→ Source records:

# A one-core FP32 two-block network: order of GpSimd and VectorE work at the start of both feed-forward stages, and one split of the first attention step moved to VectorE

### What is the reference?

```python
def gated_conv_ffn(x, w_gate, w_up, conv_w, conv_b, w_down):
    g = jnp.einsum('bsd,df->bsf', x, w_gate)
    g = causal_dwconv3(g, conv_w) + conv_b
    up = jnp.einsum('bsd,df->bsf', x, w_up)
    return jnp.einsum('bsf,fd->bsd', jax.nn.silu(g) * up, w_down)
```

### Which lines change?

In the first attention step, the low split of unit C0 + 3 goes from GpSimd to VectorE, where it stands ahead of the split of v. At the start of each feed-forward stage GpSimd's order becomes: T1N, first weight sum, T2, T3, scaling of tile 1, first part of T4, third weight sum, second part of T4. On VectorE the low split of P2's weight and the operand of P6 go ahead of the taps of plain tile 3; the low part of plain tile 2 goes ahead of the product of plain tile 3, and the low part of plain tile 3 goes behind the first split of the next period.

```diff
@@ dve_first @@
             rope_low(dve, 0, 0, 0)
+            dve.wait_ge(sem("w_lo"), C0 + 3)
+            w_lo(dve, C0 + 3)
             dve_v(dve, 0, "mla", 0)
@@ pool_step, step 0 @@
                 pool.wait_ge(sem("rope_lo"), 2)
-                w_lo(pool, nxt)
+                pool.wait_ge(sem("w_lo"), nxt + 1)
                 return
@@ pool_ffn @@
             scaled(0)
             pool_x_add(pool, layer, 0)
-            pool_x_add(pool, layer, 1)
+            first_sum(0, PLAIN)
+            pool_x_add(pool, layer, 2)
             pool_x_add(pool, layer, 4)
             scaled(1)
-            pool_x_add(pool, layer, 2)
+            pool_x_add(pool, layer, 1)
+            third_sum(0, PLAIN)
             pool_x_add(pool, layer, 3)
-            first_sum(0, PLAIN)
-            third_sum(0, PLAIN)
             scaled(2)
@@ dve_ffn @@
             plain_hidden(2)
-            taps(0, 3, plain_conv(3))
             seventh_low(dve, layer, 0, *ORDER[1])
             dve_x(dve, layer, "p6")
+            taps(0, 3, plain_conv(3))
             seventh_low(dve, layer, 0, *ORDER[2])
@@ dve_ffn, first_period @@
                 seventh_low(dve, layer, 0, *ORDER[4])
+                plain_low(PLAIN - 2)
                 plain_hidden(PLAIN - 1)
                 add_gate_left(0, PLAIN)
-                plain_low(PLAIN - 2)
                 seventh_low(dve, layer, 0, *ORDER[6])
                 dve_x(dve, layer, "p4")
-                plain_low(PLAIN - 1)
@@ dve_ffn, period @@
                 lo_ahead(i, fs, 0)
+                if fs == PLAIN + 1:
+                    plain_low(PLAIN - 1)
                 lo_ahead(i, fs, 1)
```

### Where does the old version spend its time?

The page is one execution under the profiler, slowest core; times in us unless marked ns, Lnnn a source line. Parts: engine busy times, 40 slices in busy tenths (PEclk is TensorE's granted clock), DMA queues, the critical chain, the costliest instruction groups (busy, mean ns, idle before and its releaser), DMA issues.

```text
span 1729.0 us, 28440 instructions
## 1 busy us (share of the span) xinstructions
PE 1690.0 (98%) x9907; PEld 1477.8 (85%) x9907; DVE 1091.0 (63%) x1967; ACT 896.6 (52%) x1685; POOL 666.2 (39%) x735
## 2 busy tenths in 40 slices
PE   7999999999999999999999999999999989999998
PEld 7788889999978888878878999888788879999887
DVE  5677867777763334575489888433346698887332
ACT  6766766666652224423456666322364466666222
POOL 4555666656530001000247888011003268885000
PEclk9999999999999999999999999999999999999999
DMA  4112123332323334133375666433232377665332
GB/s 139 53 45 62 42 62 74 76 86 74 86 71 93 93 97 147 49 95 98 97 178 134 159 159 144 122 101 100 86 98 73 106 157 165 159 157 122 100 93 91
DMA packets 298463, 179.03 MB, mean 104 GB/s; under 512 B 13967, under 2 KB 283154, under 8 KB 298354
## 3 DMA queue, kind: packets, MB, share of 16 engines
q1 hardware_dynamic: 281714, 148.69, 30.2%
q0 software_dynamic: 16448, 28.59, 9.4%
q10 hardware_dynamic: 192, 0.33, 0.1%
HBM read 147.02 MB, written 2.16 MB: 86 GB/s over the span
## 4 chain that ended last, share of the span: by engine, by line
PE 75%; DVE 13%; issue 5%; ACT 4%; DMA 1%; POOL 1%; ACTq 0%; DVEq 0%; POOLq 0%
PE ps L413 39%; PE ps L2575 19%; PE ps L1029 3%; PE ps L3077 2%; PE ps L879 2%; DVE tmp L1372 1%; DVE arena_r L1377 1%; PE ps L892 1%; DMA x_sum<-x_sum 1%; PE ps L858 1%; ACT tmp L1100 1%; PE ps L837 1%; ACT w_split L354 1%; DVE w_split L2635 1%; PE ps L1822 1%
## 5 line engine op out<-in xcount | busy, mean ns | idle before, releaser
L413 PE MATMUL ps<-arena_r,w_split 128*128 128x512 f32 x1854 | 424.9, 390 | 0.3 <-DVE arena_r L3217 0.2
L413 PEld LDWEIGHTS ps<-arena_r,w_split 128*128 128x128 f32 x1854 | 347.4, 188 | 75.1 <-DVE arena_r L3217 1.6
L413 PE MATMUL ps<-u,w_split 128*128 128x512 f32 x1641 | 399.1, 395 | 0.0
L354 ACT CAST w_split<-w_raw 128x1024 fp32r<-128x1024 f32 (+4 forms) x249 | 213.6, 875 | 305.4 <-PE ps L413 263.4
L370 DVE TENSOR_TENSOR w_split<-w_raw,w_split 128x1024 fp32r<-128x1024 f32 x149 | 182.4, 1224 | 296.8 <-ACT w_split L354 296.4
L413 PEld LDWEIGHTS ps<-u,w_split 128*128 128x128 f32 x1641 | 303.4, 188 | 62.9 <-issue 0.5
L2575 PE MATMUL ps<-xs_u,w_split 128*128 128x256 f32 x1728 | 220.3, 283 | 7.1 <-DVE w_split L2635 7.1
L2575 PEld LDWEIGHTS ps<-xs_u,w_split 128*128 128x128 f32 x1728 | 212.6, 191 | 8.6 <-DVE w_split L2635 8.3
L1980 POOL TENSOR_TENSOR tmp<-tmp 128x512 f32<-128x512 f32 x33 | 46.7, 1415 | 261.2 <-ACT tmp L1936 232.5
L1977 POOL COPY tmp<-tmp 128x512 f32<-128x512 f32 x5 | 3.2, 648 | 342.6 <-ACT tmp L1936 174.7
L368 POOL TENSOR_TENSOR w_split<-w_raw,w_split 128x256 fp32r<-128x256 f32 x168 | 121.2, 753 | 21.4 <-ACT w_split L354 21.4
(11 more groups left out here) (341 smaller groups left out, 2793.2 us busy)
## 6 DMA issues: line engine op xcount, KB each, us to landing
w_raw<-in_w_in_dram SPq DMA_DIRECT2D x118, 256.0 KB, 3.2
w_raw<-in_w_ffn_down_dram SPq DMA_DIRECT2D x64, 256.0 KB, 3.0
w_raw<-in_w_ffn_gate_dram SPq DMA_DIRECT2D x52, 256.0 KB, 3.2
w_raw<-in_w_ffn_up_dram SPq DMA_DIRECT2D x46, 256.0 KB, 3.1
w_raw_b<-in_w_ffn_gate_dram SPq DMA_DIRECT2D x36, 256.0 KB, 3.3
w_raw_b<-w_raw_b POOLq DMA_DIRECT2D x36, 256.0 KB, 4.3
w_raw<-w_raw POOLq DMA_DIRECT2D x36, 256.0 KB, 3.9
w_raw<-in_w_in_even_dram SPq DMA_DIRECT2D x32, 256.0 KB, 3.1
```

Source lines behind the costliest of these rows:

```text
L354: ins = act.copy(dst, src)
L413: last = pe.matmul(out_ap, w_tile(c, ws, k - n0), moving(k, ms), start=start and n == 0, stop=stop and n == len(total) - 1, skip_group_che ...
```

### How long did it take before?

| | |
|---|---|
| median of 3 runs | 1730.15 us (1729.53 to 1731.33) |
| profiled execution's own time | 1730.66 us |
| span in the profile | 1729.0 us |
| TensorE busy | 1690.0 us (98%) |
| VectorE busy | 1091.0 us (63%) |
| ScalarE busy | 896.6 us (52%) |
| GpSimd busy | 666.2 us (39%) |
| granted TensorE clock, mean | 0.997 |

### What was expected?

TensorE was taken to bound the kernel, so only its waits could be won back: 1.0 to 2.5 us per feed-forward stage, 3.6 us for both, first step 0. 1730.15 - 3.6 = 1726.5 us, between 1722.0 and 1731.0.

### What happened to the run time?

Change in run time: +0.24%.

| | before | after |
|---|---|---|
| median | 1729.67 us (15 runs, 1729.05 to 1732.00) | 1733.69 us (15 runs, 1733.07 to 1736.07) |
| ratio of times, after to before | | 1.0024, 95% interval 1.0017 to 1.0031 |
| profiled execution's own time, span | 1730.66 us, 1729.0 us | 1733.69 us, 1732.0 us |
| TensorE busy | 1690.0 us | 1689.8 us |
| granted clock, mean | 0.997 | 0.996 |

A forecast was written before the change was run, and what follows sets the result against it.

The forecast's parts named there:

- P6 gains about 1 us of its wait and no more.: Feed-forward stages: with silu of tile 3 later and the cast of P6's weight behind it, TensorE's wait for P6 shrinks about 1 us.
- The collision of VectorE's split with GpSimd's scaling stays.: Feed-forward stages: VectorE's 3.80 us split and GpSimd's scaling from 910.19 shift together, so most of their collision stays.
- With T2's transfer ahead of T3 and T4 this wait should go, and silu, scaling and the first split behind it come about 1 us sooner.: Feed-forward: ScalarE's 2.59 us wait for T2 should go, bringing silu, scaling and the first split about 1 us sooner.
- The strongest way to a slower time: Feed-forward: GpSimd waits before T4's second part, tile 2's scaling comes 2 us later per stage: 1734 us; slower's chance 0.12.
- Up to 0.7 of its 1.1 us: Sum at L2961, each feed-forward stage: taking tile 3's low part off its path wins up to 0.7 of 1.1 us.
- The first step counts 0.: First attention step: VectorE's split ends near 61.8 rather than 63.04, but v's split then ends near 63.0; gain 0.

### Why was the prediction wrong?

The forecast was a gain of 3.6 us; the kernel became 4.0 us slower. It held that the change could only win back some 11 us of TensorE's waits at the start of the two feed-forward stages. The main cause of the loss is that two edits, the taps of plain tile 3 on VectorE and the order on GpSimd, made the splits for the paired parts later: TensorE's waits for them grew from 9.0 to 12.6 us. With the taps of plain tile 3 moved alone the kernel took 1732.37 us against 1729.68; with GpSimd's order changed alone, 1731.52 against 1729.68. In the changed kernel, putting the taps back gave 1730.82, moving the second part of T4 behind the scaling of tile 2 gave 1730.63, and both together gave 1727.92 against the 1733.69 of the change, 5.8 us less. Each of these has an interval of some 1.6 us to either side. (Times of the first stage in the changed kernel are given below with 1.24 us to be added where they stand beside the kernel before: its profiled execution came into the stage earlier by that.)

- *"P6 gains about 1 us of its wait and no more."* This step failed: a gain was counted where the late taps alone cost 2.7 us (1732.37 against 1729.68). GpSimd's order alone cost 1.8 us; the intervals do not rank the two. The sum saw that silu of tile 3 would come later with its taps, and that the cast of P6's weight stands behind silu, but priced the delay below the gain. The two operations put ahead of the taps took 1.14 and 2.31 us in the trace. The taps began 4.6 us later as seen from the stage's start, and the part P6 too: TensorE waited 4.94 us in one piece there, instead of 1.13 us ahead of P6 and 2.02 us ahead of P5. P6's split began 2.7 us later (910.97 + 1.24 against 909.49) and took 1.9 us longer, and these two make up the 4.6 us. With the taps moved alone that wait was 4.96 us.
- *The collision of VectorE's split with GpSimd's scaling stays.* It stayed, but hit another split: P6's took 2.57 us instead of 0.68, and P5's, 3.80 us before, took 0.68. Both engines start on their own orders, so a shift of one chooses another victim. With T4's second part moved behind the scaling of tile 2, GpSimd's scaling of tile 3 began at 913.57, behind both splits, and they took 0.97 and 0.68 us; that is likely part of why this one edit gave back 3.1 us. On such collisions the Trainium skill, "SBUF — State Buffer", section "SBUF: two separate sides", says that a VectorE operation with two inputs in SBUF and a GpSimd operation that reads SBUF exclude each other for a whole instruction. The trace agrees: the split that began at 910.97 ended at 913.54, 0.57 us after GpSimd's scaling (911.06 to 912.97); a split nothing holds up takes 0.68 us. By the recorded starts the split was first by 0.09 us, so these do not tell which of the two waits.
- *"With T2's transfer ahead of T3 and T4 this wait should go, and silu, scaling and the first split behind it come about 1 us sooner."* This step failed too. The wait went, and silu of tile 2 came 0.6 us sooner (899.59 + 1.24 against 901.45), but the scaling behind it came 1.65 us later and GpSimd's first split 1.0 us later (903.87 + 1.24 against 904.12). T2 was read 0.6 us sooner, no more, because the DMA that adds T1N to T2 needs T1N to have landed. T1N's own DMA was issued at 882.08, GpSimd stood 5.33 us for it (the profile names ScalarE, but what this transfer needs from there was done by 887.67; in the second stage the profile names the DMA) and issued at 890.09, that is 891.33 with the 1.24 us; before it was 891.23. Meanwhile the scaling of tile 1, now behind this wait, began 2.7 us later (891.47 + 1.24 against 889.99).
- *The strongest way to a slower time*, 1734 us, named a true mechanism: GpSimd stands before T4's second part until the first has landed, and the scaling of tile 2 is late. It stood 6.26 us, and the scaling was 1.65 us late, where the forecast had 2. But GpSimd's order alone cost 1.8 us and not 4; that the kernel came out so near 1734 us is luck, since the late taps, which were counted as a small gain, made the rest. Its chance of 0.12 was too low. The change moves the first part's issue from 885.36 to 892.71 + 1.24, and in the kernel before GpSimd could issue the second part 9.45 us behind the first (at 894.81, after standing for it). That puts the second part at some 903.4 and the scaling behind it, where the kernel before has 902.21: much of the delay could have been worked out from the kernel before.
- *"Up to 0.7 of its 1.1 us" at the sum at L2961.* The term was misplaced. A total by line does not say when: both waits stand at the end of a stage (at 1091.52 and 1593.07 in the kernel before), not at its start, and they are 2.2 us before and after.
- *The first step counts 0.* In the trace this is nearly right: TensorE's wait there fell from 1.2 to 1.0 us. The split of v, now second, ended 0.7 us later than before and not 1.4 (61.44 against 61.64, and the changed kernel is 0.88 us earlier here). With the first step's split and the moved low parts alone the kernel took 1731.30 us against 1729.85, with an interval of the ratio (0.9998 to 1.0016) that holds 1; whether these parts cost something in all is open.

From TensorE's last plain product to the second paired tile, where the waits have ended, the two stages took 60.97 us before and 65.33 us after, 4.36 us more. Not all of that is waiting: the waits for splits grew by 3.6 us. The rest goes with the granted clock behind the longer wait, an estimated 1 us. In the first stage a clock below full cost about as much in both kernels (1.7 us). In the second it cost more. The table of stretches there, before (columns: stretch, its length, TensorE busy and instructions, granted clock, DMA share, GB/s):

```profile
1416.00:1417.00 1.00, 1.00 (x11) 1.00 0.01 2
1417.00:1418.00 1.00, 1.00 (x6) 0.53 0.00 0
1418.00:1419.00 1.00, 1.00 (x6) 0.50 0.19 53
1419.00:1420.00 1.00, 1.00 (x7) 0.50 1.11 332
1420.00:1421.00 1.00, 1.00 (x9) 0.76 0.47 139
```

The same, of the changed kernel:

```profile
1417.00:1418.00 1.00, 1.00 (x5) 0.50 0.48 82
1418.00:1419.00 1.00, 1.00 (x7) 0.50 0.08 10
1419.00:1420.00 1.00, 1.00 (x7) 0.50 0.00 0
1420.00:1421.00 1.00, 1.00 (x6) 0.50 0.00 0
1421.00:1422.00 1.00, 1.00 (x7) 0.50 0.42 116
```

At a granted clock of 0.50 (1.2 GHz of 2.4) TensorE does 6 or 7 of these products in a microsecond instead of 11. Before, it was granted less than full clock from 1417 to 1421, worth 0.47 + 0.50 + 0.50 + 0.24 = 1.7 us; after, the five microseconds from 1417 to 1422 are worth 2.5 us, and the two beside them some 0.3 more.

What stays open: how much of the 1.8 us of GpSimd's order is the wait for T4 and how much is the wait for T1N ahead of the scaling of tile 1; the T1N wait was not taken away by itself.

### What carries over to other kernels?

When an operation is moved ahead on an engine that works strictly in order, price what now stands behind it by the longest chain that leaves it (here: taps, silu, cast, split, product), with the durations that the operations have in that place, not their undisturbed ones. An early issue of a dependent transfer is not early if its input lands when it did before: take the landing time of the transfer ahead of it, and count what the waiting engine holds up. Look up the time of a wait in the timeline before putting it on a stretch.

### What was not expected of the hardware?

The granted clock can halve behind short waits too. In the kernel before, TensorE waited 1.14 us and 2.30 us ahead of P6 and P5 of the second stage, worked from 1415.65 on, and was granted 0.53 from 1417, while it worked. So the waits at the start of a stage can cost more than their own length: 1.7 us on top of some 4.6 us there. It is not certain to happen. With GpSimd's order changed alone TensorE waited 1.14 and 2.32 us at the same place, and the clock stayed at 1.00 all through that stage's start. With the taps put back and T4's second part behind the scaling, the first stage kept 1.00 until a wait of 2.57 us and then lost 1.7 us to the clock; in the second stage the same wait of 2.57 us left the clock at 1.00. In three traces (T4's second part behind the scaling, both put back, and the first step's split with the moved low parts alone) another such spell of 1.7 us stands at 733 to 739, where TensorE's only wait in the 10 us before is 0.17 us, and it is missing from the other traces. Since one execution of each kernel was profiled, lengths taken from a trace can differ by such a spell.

→ What is needed: Whenever a line of the records holds the string "issues", pick it out and copy it.

→ Answer section:
The page is one execution under the profiler, slowest core; times in us unless marked ns, Lnnn a source line. Parts: engine busy times, 40 slices in busy tenths (PEclk is TensorE's granted clock), DMA queues, the critical chain, the costliest instruction groups (busy, mean ns, idle before and its releaser), DMA issues.
## 6 DMA issues: line engine op xcount, KB each, us to landing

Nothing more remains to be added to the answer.